[Records from a data collection]
====================

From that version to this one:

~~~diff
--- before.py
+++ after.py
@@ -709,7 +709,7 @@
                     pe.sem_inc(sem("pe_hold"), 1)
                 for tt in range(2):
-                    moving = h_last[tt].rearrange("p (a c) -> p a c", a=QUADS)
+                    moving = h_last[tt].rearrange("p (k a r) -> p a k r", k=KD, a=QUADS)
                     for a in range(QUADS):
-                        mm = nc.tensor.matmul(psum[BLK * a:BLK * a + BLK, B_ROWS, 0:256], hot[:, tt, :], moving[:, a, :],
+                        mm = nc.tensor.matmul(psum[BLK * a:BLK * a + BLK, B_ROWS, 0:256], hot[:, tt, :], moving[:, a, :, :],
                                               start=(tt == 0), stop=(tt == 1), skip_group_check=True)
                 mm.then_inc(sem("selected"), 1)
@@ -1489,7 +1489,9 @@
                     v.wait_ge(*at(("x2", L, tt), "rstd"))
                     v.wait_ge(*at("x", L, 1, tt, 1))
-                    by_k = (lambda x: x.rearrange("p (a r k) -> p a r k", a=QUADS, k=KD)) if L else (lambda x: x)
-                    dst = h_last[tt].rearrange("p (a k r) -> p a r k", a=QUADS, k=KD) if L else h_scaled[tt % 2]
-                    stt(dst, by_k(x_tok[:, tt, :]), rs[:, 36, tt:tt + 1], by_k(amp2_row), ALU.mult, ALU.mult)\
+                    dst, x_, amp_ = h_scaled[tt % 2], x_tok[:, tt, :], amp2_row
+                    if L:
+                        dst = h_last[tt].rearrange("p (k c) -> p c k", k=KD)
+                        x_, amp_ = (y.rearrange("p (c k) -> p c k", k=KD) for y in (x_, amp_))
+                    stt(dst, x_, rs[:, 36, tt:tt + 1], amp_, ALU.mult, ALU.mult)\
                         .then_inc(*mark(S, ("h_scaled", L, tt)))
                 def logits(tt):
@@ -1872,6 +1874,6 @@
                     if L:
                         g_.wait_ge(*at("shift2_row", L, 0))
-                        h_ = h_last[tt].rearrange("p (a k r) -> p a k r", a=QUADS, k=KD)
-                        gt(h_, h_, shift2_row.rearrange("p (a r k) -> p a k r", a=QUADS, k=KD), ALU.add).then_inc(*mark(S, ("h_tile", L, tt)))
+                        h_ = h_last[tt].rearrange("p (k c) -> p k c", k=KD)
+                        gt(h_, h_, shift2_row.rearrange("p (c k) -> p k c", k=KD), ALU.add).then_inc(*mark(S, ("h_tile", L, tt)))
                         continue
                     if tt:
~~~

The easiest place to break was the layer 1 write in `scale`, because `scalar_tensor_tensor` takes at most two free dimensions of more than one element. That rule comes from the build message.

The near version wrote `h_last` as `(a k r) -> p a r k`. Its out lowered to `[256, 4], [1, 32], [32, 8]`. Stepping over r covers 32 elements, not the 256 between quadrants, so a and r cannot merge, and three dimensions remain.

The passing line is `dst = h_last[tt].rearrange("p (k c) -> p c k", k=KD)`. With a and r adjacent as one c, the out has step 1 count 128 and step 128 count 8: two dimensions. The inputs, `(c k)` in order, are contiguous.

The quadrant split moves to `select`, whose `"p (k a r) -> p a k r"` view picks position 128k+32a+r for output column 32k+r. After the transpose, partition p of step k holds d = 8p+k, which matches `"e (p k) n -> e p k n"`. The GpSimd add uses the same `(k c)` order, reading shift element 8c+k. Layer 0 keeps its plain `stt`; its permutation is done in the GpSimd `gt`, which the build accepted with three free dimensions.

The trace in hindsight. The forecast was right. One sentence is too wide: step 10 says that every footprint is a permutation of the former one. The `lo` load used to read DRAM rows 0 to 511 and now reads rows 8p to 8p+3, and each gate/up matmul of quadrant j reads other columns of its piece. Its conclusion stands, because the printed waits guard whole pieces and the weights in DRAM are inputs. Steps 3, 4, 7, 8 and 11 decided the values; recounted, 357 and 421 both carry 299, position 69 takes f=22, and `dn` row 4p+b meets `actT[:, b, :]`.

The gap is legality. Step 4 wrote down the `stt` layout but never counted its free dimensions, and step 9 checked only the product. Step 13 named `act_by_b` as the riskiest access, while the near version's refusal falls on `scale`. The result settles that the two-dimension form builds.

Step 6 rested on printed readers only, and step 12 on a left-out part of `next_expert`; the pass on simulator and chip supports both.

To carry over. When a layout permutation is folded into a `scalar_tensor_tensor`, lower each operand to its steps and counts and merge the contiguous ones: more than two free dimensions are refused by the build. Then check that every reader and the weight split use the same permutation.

====================

◆ Work to complete:
All of the data needs to be repeated exactly.

◆ Response box:
From that version to this one:

~~~diff
--- before.py
+++ after.py
@@ -709,7 +709,7 @@
                     pe.sem_inc(sem("pe_hold"), 1)
                 for tt in range(2):
-                    moving = h_last[tt].rearrange("p (a c) -> p a c", a=QUADS)
+                    moving = h_last[tt].rearrange("p (k a r) -> p a k r", k=KD, a=QUADS)
                     for a in range(QUADS):
-                        mm = nc.tensor.matmul(psum[BLK * a:BLK * a + BLK, B_ROWS, 0:256], hot[:, tt, :], moving[:, a, :],
+                        mm = nc.tensor.matmul(psum[BLK * a:BLK * a + BLK, B_ROWS, 0:256], hot[:, tt, :], moving[:, a, :, :],
                                               start=(tt == 0), stop=(tt == 1), skip_group_check=True)
                 mm.then_inc(sem("selected"), 1)
@@ -1489,7 +1489,9 @@
                     v.wait_ge(*at(("x2", L, tt), "rstd"))
                     v.wait_ge(*at("x", L, 1, tt, 1))
-                    by_k = (lambda x: x.rearrange("p (a r k) -> p a r k", a=QUADS, k=KD)) if L else (lambda x: x)
-                    dst = h_last[tt].rearrange("p (a k r) -> p a r k", a=QUADS, k=KD) if L else h_scaled[tt % 2]
-                    stt(dst, by_k(x_tok[:, tt, :]), rs[:, 36, tt:tt + 1], by_k(amp2_row), ALU.mult, ALU.mult)\
+                    dst, x_, amp_ = h_scaled[tt % 2], x_tok[:, tt, :], amp2_row
+                    if L:
+                        dst = h_last[tt].rearrange("p (k c) -> p c k", k=KD)
+                        x_, amp_ = (y.rearrange("p (c k) -> p c k", k=KD) for y in (x_, amp_))
+                    stt(dst, x_, rs[:, 36, tt:tt + 1], amp_, ALU.mult, ALU.mult)\
                         .then_inc(*mark(S, ("h_scaled", L, tt)))
                 def logits(tt):
@@ -1872,6 +1874,6 @@
                     if L:
                         g_.wait_ge(*at("shift2_row", L, 0))
-                        h_ = h_last[tt].rearrange("p (a k r) -> p a k r", a=QUADS, k=KD)
-                        gt(h_, h_, shift2_row.rearrange("p (a r k) -> p a k r", a=QUADS, k=KD), ALU.add).then_inc(*mark(S, ("h_tile", L, tt)))
+                        h_ = h_last[tt].rearrange("p (k c) -> p k c", k=KD)
+                        gt(h_, h_, shift2_row.rearrange("p (c k) -> p k c", k=KD), ALU.add).then_inc(*mark(S, ("h_tile", L, tt)))
                         continue
                     if tt:
~~~

The easiest place to break was the layer 1 write in `scale`, because `scalar_tensor_tensor` takes at most two free dimensions of more than one element. That rule comes from the build message.

The near version wrote `h_last` as `(a k r) -> p a r k`. Its out lowered to `[256, 4], [1, 32], [32, 8]`. Stepping over r covers 32 elements, not the 256 between quadrants, so a and r cannot merge, and three dimensions remain.

The passing line is `dst = h_last[tt].rearrange("p (k c) -> p c k", k=KD)`. With a and r adjacent as one c, the out has step 1 count 128 and step 128 count 8: two dimensions. The inputs, `(c k)` in order, are contiguous.

The quadrant split moves to `select`, whose `"p (k a r) -> p a k r"` view picks position 128k+32a+r for output column 32k+r. After the transpose, partition p of step k holds d = 8p+k, which matches `"e (p k) n -> e p k n"`. The GpSimd add uses the same `(k c)` order, reading shift element 8c+k. Layer 0 keeps its plain `stt`; its permutation is done in the GpSimd `gt`, which the build accepted with three free dimensions.

The trace in hindsight. The forecast was right. One sentence is too wide: step 10 says that every footprint is a permutation of the former one. The `lo` load used to read DRAM rows 0 to 511 and now reads rows 8p to 8p+3, and each gate/up matmul of quadrant j reads other columns of its piece. Its conclusion stands, because the printed waits guard whole pieces and the weights in DRAM are inputs. Steps 3, 4, 7, 8 and 11 decided the values; recounted, 357 and 421 both carry 299, position 69 takes f=22, and `dn` row 4p+b meets `actT[:, b, :]`.

The gap is legality. Step 4 wrote down the `stt` layout but never counted its free dimensions, and step 9 checked only the product. Step 13 named `act_by_b` as the riskiest access, while the near version's refusal falls on `scale`. The result settles that the two-dimension form builds.

Step 6 rested on printed readers only, and step 12 on a left-out part of `next_expert`; the pass on simulator and chip supports both.

To carry over. When a layout permutation is folded into a `scalar_tensor_tensor`, lower each operand to its steps and counts and merge the contiguous ones: more than two free dimensions are refused by the build. Then check that every reader and the weight split use the same permutation.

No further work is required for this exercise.